WHAT THE EXERCISE ASKS >> Go over the entries and report the lines where the word "progress" occurs.

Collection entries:
########

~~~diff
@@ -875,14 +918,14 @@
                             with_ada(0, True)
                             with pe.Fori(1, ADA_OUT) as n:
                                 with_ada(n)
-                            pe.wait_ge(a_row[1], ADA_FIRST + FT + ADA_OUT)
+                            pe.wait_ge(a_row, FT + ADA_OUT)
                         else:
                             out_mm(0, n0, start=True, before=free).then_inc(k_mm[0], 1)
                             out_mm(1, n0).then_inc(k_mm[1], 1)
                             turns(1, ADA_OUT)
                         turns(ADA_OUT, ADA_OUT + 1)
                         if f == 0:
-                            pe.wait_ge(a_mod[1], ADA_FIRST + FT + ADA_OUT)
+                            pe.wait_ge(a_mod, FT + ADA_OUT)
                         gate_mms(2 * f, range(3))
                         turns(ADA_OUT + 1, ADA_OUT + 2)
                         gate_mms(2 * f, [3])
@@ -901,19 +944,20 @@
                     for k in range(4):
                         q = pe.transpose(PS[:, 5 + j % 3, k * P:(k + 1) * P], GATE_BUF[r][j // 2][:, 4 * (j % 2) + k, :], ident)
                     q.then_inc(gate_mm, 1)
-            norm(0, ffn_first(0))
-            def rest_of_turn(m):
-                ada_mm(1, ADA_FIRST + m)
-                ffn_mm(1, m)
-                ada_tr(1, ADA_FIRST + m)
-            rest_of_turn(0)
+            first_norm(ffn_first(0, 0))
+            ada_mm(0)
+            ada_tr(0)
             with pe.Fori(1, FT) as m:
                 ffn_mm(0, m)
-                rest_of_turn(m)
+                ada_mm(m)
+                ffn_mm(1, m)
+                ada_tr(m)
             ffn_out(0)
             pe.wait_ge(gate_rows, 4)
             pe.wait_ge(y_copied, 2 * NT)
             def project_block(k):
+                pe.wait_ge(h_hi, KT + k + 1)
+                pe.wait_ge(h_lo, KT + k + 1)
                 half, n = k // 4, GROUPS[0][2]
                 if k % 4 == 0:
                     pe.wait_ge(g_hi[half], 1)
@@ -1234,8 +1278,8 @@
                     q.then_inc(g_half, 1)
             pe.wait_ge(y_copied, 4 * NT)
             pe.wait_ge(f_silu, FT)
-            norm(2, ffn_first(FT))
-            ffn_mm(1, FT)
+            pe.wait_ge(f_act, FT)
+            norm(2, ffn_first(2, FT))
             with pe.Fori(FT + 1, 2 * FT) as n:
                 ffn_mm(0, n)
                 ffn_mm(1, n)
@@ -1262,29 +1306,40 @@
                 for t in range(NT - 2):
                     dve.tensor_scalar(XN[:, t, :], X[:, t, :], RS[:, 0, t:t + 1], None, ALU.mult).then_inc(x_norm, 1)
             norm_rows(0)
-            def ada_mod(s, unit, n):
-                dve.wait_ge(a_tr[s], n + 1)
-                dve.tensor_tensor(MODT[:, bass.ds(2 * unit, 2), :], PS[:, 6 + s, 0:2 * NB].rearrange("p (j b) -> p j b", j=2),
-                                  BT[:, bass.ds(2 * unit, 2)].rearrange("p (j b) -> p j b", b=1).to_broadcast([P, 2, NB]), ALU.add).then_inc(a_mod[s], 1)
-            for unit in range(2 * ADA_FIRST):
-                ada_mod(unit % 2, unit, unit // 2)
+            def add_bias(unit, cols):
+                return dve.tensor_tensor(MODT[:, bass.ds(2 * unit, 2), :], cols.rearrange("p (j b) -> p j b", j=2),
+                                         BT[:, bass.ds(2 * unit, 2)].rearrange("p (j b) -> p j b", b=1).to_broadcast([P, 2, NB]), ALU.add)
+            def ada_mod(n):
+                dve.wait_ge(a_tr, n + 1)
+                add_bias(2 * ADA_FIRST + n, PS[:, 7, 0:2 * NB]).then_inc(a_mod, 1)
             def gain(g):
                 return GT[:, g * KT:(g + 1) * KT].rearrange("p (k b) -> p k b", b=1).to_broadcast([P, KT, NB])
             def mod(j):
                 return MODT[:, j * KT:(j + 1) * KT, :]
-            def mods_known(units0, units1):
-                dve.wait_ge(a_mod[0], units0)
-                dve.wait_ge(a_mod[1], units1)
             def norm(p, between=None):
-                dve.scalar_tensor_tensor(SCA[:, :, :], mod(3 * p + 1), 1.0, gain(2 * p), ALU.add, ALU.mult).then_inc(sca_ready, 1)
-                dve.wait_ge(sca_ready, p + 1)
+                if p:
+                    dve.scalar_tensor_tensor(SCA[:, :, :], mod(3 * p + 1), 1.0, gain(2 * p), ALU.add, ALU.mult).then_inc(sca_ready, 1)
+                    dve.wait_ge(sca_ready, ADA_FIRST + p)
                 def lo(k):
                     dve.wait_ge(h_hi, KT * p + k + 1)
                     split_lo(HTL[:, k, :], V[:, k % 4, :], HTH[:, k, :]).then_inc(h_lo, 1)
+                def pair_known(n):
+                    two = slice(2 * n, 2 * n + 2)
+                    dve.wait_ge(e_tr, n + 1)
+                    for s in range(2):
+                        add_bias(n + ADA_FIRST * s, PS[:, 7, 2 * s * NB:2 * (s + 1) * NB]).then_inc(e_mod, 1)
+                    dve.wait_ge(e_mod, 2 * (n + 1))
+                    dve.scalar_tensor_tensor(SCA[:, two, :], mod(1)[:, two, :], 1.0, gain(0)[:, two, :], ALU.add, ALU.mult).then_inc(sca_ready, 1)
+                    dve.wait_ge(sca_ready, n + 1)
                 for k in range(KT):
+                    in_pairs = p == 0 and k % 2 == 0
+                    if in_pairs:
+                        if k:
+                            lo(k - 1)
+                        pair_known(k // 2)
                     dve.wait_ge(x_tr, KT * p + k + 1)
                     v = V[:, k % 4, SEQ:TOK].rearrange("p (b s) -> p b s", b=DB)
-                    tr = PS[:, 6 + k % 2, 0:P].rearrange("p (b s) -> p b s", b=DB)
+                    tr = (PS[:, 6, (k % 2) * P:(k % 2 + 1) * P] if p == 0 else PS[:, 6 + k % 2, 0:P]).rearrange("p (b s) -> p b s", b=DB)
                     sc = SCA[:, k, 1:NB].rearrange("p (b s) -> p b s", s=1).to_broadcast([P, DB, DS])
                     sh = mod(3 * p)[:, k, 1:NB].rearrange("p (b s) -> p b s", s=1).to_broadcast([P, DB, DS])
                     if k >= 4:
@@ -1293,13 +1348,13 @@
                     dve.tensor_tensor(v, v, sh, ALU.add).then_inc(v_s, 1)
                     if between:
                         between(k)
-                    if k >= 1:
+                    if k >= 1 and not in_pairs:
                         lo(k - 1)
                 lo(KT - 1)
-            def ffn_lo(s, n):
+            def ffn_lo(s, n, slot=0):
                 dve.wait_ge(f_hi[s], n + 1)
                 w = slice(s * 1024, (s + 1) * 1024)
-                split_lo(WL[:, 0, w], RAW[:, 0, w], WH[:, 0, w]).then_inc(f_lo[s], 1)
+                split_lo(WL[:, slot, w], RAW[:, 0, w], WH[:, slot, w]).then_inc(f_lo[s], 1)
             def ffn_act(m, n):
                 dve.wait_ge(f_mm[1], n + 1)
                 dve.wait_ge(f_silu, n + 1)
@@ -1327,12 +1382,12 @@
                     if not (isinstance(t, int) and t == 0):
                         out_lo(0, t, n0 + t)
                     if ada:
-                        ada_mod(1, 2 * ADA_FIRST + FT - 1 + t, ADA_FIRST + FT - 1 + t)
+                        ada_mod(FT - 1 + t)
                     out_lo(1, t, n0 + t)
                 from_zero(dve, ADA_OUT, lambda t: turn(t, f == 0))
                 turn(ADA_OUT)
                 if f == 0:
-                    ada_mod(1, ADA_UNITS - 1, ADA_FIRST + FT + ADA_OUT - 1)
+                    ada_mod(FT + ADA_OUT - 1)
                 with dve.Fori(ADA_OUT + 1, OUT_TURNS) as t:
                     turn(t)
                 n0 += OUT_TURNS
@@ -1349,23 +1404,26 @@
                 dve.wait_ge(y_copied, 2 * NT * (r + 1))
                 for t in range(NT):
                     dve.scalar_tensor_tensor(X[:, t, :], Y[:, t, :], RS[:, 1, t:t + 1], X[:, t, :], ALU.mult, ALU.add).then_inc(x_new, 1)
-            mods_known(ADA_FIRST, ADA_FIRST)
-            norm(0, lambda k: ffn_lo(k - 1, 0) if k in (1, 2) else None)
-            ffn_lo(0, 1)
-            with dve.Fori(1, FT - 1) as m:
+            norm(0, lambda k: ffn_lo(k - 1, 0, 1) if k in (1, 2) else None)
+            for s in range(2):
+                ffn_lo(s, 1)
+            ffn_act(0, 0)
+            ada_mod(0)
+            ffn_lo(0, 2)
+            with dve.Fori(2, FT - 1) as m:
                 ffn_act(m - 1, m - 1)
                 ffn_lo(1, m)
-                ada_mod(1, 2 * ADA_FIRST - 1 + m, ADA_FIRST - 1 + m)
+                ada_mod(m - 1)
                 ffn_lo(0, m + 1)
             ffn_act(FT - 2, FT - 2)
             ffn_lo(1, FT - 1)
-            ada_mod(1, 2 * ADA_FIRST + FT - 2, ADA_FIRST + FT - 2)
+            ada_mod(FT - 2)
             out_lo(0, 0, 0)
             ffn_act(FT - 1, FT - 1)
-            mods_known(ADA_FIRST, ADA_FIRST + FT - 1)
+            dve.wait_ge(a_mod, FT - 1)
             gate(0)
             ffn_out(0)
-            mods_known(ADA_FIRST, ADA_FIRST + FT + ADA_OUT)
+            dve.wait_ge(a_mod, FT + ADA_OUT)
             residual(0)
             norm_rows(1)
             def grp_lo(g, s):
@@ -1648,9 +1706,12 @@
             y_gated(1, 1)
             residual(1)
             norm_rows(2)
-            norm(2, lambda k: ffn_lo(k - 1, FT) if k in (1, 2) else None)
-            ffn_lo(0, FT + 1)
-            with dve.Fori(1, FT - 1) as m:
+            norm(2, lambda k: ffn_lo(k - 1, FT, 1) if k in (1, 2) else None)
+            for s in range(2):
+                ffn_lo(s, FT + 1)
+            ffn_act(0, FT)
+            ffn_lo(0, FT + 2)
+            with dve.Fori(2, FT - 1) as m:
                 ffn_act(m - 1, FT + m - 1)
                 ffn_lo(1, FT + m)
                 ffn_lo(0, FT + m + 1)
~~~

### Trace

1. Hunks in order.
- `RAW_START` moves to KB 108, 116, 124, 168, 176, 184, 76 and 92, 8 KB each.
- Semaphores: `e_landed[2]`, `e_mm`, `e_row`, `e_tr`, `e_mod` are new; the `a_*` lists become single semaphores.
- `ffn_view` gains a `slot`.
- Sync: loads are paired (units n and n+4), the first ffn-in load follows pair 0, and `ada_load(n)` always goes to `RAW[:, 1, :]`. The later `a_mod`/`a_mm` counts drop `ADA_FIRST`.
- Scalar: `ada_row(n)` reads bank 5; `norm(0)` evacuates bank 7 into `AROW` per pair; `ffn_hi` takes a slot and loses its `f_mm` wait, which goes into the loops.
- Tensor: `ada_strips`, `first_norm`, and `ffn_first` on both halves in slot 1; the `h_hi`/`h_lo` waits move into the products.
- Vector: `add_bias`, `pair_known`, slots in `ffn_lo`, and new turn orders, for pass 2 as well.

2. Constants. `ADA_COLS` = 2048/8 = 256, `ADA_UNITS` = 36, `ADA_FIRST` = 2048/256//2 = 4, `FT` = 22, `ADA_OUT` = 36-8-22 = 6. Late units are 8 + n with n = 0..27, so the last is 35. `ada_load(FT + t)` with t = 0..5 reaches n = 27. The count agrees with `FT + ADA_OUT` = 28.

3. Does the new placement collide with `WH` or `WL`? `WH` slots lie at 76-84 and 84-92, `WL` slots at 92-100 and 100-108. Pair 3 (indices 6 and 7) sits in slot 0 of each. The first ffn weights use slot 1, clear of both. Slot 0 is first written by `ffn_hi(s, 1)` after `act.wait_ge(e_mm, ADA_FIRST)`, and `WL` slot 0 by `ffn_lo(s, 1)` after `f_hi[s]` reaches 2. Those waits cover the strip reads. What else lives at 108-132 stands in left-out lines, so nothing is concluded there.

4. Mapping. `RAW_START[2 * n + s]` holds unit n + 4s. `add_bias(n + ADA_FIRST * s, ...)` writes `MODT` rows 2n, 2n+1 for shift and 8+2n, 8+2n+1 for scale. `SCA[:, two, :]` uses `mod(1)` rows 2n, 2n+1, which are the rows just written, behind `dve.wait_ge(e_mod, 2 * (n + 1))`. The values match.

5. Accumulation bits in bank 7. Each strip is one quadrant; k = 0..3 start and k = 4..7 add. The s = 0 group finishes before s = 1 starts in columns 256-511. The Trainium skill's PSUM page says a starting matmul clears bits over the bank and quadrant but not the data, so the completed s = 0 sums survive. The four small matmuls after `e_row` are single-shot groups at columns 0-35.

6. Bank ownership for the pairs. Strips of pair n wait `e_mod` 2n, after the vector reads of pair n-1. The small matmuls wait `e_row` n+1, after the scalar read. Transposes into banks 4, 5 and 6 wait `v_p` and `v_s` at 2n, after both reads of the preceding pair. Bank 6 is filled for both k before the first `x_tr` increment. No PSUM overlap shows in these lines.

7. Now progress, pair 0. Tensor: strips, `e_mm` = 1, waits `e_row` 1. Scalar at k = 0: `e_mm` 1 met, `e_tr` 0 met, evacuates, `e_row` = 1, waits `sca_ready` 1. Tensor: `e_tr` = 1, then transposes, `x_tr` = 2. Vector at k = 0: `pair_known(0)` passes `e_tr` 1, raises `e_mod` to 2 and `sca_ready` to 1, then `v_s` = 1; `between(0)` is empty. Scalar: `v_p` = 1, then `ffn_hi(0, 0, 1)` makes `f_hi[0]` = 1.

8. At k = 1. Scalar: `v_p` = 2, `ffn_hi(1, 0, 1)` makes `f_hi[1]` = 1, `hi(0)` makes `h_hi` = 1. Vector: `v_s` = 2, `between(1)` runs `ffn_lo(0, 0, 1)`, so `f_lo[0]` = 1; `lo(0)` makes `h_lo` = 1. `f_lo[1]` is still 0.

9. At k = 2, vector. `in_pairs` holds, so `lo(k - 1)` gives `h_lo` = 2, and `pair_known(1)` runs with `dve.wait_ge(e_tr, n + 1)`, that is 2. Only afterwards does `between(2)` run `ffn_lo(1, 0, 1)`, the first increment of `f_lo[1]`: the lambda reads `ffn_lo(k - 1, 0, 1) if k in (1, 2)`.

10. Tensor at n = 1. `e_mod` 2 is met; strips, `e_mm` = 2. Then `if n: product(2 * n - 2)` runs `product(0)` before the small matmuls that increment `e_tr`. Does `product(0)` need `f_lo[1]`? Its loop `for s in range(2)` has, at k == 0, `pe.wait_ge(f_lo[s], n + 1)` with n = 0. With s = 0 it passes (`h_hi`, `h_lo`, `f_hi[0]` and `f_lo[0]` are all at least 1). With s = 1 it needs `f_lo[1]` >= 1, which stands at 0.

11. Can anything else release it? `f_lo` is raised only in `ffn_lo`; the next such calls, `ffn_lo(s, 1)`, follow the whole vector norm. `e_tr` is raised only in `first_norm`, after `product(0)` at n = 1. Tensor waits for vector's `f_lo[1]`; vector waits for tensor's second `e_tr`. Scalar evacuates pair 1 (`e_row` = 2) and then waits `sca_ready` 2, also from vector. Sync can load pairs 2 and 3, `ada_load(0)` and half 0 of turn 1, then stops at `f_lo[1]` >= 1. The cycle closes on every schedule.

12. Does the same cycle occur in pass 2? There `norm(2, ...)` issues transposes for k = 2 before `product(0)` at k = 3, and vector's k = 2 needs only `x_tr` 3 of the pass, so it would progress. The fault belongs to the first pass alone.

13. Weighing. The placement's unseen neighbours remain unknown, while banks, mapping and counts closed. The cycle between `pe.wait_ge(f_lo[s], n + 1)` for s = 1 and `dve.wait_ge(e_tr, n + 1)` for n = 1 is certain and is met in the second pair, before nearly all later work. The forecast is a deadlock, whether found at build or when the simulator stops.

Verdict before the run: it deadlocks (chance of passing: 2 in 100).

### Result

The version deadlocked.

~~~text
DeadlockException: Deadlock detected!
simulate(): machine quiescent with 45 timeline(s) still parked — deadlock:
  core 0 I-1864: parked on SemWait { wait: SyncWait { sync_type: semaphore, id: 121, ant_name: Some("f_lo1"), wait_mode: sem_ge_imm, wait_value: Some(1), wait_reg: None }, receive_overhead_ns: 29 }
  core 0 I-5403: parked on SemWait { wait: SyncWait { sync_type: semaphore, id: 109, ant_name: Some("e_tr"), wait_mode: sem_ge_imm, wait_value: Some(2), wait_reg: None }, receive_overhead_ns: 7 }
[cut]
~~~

########

WRITTEN SOLUTION >>
7. Now progress, pair 0. Tensor: strips, `e_mm` = 1, waits `e_row` 1. Scalar at k = 0: `e_mm` 1 met, `e_tr` 0 met, evacuates, `e_row` = 1, waits `sca_ready` 1. Tensor: `e_tr` = 1, then transposes, `x_tr` = 2. Vector at k = 0: `pair_known(0)` passes `e_tr` 1, raises `e_mod` to 2 and `sca_ready` to 1, then `v_s` = 1; `between(0)` is empty. Scalar: `v_p` = 1, then `ffn_hi(0, 0, 1)` makes `f_hi[0]` = 1.
12. Does the same cycle occur in pass 2? There `norm(2, ...)` issues transposes for k = 2 before `product(0)` at k = 3, and vector's k = 2 needs only `x_tr` 3 of the pass, so it would progress. The fault belongs to the first pass alone.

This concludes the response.